(Items from a data source)
════════

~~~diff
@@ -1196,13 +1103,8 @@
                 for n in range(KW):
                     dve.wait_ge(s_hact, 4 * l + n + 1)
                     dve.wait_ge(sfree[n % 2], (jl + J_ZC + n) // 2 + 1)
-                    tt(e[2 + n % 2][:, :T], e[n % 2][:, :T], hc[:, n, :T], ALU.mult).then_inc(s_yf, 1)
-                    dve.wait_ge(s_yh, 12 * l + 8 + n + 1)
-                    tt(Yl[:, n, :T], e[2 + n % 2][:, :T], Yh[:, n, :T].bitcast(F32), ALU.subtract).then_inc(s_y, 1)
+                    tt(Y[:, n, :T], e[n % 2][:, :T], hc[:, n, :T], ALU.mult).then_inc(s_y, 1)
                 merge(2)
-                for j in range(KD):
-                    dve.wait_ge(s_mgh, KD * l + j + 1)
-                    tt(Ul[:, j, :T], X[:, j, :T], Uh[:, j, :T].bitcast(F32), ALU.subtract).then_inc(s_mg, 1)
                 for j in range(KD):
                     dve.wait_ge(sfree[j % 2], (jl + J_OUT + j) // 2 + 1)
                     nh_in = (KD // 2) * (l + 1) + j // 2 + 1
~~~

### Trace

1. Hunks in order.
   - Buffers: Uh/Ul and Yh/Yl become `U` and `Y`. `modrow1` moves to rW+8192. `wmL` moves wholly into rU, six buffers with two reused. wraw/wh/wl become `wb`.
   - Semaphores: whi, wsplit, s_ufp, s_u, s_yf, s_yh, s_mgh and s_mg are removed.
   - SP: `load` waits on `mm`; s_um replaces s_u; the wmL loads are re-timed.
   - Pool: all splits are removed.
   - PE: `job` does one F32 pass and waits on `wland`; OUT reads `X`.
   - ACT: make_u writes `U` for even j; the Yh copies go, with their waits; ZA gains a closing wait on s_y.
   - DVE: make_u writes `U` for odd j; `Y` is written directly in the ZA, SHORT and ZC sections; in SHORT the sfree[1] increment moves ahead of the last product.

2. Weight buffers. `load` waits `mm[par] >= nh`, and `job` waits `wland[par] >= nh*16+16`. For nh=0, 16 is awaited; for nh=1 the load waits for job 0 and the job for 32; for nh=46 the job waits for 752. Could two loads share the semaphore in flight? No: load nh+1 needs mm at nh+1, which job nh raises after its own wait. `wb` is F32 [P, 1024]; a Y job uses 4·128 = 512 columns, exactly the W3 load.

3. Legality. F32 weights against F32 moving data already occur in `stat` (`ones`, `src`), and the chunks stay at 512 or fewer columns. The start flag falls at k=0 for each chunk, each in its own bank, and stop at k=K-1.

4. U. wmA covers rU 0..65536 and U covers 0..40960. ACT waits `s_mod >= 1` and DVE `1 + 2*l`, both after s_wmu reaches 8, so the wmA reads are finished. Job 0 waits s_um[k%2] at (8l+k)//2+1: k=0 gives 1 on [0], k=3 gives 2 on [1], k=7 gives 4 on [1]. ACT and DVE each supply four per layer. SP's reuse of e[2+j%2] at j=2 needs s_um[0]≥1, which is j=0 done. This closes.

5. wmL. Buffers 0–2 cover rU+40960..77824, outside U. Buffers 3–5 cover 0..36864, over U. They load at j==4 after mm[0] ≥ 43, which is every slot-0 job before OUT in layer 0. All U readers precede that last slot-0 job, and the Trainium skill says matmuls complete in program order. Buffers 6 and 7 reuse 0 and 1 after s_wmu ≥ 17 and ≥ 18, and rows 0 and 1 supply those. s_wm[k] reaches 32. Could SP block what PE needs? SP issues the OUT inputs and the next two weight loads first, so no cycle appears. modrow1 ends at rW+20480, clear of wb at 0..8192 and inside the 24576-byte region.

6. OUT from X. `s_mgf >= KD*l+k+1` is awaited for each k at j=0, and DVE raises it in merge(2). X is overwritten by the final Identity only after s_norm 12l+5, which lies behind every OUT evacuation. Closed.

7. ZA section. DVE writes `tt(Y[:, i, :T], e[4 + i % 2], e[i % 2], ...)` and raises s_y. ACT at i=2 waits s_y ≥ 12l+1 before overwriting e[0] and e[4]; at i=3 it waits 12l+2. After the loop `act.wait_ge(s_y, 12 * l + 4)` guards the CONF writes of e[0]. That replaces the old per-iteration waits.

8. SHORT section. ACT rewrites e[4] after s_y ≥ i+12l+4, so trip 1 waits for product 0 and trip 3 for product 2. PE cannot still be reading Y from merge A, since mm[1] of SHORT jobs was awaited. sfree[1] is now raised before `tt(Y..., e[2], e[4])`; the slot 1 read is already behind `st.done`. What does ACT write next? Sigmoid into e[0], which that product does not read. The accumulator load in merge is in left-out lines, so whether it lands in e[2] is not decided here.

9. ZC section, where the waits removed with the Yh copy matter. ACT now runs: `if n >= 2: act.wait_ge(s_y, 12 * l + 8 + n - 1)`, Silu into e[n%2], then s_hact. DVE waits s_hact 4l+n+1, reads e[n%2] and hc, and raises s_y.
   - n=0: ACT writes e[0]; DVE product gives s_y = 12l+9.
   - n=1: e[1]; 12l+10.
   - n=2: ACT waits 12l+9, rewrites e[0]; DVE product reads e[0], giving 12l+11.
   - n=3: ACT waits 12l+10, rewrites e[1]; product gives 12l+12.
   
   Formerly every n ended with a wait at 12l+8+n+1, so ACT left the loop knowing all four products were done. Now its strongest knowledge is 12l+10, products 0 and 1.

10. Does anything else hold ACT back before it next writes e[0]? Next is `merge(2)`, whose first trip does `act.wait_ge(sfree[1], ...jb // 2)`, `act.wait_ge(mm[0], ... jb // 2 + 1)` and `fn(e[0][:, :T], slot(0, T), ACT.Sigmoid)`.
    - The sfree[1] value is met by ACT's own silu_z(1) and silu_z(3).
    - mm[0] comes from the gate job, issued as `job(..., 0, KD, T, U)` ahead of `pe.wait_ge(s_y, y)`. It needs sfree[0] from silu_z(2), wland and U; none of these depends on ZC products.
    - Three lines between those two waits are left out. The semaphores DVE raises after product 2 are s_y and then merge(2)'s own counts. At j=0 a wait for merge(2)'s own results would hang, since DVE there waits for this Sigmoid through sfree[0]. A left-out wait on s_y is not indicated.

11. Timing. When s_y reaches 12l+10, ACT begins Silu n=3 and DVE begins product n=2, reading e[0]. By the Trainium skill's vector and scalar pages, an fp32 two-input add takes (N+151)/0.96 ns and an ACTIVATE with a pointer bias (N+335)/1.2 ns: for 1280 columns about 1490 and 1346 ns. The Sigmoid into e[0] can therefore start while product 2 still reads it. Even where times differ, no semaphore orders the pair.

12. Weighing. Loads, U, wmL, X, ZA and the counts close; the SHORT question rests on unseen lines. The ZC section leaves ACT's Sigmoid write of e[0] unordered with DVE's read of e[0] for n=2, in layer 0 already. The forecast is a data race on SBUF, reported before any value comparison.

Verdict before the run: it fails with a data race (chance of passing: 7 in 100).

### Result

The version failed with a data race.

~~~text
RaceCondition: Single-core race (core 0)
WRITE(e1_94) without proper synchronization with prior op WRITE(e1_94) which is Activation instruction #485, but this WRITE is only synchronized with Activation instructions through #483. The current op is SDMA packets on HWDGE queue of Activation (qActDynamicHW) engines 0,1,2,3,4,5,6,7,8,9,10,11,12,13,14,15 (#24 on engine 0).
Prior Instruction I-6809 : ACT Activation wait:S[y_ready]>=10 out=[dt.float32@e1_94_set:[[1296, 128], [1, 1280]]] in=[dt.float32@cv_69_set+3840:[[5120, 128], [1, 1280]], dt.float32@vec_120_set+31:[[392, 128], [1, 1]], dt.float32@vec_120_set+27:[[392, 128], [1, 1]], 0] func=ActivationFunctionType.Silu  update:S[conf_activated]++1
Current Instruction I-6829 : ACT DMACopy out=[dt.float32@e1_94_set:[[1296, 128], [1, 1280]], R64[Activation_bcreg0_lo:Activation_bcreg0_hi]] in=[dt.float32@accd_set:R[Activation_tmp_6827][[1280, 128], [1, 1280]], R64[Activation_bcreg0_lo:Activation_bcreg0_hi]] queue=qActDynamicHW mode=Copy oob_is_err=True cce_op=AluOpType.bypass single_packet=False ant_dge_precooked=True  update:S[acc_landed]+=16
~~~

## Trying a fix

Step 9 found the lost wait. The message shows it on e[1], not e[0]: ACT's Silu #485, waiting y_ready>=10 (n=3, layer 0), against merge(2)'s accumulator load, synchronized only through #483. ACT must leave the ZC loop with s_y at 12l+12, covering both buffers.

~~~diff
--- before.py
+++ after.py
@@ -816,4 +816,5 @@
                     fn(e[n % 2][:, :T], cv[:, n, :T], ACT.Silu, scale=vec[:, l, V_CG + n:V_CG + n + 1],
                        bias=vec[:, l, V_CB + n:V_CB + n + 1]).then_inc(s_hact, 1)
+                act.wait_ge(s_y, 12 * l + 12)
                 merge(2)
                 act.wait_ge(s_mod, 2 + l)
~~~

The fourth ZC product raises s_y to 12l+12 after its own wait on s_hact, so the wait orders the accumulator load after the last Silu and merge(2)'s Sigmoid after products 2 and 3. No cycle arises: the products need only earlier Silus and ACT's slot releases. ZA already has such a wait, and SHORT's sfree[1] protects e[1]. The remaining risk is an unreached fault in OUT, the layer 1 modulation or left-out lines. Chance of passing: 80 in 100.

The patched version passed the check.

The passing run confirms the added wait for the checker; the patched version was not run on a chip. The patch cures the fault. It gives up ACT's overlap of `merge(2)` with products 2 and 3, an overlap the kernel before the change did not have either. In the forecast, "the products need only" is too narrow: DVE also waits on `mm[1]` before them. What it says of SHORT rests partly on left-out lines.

════════

__TASK DIRECTIONS__:
Go through the lines above and copy any that contain "moves".

__ANSWER SECTION__:
   - Buffers: Uh/Ul and Yh/Yl become `U` and `Y`. `modrow1` moves to rW+8192. `wmL` moves wholly into rU, six buffers with two reused. wraw/wh/wl become `wb`.
   - DVE: make_u writes `U` for odd j; `Y` is written directly in the ZA, SHORT and ZC sections; in SHORT the sfree[1] increment moves ahead of the last product.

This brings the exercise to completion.